Task objective: Starting with the line that contains "with pe.Fori(1, KT" and stopping after the line that contains "chunk(st, Turn(i), 12, j, x_tile, KT)", return each line below exactly as written, with no others.

Data for this exercise:
########################################
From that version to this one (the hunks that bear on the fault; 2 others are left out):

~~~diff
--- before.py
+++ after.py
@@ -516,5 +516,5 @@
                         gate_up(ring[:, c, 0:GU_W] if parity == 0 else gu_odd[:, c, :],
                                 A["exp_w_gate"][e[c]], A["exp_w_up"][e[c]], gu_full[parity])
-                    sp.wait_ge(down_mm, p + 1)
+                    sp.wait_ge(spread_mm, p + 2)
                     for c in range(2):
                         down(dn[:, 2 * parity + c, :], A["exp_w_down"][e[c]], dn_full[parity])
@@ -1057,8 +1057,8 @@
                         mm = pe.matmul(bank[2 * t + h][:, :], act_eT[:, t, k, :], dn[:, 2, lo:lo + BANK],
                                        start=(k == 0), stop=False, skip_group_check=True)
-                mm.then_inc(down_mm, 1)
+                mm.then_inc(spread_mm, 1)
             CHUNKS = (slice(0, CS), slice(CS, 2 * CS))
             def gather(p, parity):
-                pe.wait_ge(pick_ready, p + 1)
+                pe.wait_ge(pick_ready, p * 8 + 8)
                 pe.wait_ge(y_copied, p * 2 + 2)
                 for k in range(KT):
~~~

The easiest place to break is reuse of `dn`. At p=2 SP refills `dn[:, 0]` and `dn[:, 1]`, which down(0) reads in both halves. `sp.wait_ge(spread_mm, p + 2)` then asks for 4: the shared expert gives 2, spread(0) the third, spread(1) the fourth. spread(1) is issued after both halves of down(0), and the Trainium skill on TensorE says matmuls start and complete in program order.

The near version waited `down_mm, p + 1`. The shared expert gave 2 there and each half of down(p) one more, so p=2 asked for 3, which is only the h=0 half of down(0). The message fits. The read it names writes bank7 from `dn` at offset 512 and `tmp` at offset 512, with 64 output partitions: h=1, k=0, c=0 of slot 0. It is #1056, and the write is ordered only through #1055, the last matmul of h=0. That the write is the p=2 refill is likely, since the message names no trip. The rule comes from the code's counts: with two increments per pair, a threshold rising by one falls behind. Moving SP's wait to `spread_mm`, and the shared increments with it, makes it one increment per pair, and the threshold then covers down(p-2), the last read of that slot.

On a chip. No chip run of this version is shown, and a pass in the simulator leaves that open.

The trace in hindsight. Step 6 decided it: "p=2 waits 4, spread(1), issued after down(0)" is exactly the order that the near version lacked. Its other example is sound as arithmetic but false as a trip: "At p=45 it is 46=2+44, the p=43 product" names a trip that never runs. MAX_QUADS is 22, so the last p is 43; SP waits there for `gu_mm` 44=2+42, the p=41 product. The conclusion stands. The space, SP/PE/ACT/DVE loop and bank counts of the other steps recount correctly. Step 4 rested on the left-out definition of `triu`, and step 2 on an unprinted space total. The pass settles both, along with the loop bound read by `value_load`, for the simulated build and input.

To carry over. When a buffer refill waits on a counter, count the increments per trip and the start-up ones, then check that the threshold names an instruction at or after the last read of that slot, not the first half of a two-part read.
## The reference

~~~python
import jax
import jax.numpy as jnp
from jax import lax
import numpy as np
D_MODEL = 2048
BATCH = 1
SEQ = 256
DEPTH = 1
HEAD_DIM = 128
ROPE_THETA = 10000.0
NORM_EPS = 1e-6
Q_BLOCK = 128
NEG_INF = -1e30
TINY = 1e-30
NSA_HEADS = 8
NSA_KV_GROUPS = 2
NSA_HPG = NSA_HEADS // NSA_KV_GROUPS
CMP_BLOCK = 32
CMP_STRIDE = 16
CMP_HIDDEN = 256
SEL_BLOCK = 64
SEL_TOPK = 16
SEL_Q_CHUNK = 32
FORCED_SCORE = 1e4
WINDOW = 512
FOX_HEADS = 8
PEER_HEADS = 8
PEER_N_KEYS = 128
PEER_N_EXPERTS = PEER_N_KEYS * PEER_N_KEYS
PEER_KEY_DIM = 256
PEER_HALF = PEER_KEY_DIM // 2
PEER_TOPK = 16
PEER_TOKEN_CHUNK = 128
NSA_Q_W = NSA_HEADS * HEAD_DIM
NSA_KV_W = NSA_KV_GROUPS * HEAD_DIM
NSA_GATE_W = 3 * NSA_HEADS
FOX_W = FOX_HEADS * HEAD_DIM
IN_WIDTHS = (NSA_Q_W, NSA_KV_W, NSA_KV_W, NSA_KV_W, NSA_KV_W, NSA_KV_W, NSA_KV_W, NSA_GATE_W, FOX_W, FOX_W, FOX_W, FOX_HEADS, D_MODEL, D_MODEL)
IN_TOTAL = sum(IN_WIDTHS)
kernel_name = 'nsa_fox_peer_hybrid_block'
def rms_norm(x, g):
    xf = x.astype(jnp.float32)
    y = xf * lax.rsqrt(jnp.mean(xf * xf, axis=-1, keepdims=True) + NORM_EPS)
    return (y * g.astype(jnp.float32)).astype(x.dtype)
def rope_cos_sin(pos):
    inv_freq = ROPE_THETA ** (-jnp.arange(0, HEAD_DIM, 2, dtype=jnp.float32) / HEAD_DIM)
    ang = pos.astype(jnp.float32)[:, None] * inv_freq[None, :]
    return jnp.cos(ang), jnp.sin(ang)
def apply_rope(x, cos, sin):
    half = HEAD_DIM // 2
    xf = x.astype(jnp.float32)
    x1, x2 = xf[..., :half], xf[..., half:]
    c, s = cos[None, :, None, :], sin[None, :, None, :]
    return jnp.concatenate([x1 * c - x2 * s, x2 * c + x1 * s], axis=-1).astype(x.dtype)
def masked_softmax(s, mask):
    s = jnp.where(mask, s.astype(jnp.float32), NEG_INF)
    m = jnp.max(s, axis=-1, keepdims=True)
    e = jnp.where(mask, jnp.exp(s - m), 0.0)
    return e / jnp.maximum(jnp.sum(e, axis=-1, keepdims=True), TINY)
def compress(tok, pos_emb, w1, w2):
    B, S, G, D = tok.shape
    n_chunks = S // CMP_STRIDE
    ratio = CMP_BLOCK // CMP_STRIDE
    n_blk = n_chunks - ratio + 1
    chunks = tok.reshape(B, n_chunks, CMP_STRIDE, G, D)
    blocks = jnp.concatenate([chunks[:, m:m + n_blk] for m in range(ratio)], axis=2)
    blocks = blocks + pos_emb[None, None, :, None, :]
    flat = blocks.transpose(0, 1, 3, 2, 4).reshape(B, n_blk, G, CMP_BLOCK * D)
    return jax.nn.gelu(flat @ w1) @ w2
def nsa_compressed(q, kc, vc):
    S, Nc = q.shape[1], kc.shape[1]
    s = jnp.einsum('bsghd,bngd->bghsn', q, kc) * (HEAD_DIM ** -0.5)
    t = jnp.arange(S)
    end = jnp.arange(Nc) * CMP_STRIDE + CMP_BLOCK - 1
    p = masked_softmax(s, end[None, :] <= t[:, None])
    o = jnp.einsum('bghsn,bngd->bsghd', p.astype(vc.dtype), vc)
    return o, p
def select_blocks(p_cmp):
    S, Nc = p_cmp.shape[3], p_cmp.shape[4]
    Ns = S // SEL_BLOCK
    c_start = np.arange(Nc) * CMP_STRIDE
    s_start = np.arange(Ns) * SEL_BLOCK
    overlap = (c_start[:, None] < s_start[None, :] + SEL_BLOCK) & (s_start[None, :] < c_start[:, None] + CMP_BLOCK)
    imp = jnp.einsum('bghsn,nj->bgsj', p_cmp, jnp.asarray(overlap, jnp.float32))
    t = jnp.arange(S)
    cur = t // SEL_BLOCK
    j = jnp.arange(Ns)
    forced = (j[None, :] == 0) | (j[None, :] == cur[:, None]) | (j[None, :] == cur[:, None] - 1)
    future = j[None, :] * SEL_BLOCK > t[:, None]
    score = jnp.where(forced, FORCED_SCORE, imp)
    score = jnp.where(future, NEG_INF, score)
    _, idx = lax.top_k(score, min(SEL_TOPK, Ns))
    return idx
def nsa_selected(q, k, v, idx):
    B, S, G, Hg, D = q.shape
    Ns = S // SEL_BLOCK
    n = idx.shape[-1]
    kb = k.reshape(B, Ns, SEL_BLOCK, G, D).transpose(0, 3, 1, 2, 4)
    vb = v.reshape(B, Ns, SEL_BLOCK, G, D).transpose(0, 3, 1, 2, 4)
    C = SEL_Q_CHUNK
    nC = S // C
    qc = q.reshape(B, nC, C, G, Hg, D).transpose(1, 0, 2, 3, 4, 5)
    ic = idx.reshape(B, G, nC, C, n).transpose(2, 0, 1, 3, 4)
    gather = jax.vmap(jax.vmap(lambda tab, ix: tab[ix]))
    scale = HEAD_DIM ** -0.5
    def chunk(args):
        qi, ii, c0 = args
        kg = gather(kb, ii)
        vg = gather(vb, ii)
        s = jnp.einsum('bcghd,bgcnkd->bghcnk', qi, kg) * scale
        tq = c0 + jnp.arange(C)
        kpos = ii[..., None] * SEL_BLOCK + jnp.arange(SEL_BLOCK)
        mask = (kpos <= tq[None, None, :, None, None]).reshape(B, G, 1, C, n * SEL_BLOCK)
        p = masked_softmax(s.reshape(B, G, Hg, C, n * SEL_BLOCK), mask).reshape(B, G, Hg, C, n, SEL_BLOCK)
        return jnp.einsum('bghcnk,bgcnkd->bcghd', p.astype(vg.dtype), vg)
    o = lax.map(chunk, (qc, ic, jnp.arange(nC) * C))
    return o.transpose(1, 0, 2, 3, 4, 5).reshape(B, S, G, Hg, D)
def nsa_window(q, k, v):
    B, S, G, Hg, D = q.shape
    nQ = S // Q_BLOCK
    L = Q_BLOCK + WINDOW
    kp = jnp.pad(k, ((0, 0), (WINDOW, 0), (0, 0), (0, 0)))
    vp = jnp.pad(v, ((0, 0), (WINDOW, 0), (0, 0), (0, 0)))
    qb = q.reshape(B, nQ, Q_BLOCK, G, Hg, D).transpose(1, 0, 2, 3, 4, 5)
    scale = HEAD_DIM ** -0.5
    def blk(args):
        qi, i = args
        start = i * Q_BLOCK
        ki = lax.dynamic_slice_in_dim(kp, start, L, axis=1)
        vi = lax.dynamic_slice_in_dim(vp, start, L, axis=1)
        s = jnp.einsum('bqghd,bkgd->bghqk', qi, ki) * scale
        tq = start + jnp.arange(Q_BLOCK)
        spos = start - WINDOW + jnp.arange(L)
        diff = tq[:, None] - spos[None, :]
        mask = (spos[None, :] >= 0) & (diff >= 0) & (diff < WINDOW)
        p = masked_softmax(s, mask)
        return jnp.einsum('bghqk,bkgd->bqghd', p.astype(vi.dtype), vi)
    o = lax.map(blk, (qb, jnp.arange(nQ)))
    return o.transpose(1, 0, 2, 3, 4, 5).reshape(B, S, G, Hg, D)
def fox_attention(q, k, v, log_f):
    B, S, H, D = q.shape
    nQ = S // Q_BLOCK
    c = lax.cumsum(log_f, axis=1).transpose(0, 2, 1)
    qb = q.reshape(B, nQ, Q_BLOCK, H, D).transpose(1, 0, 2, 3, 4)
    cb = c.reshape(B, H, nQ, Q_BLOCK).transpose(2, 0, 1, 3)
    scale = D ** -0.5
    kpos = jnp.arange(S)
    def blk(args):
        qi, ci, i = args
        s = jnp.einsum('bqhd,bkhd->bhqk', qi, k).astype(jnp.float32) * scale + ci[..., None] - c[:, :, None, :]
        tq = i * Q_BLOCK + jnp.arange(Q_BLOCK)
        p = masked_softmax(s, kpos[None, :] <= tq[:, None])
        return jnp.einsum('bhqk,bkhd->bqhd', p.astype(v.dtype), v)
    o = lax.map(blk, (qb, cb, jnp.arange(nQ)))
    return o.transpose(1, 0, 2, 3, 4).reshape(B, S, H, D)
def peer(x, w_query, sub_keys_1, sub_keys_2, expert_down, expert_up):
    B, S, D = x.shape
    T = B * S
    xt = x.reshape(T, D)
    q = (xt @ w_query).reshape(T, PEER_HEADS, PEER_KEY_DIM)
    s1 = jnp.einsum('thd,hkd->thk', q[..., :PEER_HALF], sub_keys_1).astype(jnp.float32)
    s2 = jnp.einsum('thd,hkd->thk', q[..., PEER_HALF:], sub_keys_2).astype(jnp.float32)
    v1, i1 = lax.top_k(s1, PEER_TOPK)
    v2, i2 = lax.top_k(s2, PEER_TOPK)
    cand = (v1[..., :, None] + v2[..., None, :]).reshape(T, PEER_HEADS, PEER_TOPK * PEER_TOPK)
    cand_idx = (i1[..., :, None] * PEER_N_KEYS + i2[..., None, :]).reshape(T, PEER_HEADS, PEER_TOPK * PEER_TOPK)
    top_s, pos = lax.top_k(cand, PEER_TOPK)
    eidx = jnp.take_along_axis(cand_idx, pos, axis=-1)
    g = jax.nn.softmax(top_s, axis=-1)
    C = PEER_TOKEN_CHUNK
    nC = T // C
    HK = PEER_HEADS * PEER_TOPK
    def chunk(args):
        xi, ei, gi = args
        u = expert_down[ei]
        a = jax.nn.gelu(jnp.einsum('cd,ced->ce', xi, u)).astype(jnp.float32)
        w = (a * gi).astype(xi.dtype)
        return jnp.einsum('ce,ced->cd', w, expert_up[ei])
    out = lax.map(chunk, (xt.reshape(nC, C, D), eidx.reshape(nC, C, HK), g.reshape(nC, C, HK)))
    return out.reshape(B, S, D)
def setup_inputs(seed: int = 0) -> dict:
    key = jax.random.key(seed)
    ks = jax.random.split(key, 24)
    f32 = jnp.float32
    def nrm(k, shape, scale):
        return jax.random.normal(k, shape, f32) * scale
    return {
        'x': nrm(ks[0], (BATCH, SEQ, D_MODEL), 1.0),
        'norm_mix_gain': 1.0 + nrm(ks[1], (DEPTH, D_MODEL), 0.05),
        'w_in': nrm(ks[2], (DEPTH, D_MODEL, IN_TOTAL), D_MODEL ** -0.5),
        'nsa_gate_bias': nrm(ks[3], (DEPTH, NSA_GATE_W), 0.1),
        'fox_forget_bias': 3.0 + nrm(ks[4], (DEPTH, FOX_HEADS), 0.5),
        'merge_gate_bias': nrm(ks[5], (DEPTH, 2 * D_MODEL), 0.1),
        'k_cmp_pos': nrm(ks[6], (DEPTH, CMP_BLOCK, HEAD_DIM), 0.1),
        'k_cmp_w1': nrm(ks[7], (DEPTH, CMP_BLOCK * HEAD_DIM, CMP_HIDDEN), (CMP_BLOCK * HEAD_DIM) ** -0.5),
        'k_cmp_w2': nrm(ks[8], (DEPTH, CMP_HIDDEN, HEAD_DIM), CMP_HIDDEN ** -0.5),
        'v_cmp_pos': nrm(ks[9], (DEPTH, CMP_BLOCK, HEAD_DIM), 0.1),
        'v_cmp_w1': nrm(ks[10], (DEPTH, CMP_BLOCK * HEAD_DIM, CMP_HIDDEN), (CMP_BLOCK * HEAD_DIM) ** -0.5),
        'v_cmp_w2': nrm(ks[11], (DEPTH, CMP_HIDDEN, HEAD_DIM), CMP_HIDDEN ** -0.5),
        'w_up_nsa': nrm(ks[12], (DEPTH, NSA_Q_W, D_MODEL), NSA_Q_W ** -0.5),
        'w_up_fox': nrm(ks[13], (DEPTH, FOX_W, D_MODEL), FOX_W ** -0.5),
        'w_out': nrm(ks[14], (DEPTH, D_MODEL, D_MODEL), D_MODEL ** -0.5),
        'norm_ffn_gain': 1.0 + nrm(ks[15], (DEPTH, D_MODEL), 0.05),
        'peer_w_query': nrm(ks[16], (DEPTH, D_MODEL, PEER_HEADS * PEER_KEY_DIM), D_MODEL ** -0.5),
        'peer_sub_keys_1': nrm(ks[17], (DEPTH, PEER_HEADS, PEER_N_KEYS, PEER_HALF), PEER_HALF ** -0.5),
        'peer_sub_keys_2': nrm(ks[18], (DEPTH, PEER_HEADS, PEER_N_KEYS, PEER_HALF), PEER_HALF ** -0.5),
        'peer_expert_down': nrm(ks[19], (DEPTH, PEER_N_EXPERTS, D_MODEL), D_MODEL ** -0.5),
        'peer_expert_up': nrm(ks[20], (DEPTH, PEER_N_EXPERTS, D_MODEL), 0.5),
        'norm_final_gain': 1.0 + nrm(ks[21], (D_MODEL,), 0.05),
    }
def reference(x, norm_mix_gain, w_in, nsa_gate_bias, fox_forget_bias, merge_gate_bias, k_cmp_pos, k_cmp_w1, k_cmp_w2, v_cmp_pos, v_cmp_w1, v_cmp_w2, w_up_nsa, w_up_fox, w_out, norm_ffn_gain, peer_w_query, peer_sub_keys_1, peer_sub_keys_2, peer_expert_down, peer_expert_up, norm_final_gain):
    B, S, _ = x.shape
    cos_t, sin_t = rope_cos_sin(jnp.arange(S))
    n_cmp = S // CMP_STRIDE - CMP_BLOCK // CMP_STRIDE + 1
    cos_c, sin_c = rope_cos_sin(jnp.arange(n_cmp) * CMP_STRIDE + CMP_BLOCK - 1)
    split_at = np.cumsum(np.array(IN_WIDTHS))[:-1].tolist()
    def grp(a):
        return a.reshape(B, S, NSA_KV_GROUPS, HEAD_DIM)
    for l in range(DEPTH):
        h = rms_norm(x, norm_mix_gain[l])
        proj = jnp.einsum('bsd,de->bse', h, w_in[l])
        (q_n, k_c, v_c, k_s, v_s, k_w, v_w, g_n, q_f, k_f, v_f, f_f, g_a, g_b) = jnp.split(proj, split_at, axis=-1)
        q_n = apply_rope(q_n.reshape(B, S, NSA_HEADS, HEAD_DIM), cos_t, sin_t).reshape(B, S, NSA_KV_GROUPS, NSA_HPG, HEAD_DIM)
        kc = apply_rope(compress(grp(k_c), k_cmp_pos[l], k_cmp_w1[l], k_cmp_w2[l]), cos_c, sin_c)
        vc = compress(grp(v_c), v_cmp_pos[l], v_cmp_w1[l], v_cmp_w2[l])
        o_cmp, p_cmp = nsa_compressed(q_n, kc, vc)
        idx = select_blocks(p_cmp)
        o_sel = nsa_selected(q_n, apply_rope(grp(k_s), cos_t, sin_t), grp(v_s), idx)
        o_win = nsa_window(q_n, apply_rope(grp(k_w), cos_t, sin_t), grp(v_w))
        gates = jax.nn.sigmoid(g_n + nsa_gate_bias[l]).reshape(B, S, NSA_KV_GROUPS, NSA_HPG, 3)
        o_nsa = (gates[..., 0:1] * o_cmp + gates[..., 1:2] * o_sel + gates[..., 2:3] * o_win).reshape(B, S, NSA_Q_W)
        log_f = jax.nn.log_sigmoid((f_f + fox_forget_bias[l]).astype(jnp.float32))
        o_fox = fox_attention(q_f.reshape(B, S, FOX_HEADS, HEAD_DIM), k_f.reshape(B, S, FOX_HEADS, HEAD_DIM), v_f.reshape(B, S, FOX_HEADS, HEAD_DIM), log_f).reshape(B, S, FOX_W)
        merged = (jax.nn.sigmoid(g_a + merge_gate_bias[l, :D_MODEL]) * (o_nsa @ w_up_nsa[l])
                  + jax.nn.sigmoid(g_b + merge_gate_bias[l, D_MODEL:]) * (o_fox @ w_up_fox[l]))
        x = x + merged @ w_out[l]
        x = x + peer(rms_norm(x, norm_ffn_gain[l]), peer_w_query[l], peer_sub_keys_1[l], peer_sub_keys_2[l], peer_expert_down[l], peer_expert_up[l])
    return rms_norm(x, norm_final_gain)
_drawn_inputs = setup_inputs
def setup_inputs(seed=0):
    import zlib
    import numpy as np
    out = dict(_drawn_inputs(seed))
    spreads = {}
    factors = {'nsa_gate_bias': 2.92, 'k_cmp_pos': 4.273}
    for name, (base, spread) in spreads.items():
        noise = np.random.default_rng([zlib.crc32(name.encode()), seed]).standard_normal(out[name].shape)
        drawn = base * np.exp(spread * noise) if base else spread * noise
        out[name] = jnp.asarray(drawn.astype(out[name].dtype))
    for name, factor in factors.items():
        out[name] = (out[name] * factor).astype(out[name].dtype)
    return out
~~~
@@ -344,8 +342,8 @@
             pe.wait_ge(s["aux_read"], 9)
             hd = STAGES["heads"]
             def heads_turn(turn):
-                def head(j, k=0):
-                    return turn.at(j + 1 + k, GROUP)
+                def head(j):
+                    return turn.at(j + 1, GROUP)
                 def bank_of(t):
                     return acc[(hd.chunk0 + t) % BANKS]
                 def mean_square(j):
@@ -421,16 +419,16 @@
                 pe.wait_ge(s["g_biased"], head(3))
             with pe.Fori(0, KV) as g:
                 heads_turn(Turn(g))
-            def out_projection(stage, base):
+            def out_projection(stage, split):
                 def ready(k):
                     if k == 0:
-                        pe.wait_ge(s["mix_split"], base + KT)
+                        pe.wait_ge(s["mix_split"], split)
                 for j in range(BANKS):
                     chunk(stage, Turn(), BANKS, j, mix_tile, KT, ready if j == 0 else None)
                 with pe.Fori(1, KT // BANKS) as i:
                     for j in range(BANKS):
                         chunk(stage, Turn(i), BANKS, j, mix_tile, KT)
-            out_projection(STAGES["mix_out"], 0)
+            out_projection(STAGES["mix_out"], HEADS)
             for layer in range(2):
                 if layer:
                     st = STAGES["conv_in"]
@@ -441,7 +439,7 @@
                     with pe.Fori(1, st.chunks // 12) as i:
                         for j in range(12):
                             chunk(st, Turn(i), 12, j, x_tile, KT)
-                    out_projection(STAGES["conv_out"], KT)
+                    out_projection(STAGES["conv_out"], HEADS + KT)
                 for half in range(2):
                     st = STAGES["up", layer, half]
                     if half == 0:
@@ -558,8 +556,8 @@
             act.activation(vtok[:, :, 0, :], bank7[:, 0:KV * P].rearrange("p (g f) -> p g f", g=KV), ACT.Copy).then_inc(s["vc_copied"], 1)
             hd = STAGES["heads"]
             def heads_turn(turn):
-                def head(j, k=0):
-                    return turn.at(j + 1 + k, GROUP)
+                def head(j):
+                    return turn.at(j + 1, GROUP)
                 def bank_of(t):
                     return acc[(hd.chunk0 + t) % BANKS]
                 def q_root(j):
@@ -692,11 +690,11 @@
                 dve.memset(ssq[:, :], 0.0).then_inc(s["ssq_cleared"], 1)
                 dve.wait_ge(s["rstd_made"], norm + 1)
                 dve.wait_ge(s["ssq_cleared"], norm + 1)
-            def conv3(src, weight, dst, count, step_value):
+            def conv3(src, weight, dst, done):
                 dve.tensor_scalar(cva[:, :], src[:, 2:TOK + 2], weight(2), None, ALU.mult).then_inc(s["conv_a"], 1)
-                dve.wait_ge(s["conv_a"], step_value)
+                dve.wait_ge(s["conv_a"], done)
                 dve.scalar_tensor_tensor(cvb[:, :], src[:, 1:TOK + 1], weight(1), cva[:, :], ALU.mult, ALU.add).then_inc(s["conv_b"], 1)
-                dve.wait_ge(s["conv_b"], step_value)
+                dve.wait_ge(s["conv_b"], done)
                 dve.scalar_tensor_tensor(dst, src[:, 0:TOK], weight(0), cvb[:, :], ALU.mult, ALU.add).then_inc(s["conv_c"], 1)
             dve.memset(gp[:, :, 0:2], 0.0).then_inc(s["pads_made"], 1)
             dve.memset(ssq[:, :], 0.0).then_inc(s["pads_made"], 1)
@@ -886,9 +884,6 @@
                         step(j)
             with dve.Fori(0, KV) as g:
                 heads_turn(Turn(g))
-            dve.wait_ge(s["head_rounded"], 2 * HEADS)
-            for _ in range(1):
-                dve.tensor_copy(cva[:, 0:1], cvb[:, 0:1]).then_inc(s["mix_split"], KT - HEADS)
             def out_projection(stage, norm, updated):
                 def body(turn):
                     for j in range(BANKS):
########################################
Response to this exercise:
                 with pe.Fori(1, KT // BANKS) as i:
                     for j in range(BANKS):
                         chunk(stage, Turn(i), BANKS, j, mix_tile, KT)
-            out_projection(STAGES["mix_out"], 0)
+            out_projection(STAGES["mix_out"], HEADS)
             for layer in range(2):
                 if layer:
                     st = STAGES["conv_in"]
@@ -441,7 +439,7 @@
                     with pe.Fori(1, st.chunks // 12) as i:
                         for j in range(12):
                             chunk(st, Turn(i), 12, j, x_tile, KT)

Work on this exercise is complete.